Work required
Work out how many lines of the material contain the string "shape"; the answer is that number only.

▬▬▬▬▬▬▬▬▬▬

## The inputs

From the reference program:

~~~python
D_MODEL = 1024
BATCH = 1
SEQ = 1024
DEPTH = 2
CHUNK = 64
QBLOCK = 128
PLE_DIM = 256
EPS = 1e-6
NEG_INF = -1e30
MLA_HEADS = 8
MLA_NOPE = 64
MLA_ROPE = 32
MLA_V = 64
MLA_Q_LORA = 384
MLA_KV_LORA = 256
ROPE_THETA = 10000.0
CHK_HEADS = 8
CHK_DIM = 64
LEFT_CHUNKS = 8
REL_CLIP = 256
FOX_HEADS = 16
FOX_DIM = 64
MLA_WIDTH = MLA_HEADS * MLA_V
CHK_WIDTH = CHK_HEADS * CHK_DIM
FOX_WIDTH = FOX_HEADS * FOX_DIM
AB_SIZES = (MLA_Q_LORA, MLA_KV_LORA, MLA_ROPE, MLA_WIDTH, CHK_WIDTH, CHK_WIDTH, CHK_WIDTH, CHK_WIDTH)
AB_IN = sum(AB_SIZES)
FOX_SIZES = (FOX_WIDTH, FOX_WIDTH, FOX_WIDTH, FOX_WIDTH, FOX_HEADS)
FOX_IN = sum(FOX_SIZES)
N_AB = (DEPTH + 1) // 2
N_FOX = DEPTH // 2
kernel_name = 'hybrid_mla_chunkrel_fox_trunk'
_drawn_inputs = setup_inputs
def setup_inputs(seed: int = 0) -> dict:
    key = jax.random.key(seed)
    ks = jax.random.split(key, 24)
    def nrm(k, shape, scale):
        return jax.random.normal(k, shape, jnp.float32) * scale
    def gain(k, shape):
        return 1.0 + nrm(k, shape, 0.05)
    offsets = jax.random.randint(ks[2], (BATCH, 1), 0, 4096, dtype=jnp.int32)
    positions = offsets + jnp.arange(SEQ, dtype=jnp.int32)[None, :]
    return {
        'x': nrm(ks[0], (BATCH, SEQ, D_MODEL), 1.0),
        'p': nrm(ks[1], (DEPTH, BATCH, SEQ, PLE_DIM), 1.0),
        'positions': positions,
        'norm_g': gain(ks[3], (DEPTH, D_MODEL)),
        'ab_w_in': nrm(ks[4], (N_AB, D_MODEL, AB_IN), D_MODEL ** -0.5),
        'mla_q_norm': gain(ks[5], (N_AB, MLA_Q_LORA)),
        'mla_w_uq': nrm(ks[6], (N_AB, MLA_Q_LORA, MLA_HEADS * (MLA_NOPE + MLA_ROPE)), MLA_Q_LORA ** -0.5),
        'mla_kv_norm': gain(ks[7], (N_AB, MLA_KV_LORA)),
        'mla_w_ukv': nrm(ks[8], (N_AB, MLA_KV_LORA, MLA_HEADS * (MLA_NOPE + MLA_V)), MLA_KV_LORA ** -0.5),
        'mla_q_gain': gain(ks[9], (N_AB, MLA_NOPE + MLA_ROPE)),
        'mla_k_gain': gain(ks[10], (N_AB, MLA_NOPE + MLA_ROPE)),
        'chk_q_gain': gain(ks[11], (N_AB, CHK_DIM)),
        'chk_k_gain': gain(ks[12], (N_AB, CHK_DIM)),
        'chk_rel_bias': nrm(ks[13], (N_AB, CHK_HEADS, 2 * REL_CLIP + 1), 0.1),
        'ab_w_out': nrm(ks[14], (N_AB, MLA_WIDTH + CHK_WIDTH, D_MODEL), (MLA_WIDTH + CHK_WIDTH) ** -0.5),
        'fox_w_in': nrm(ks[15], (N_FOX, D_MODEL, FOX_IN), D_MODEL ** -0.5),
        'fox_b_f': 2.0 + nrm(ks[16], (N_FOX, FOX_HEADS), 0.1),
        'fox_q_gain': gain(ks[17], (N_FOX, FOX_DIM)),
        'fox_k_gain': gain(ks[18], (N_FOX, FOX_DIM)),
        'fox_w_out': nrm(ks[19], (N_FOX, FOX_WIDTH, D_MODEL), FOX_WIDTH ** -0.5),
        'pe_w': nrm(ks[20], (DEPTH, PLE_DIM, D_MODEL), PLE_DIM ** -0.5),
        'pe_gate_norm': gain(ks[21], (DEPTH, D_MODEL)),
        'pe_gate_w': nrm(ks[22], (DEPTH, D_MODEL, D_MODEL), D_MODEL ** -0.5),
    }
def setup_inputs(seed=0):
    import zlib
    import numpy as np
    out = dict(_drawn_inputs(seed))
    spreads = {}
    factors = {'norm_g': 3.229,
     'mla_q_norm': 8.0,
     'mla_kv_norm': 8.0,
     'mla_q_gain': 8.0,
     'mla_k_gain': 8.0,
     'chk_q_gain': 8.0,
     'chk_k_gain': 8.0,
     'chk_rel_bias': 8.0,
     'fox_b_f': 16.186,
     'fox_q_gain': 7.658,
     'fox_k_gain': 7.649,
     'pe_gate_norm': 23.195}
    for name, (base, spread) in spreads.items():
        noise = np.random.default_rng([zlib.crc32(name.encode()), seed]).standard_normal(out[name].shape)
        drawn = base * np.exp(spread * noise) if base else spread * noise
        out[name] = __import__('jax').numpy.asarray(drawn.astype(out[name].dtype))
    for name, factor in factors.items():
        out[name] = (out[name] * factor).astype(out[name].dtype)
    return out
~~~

▬▬▬▬▬▬▬▬▬▬

Task result
5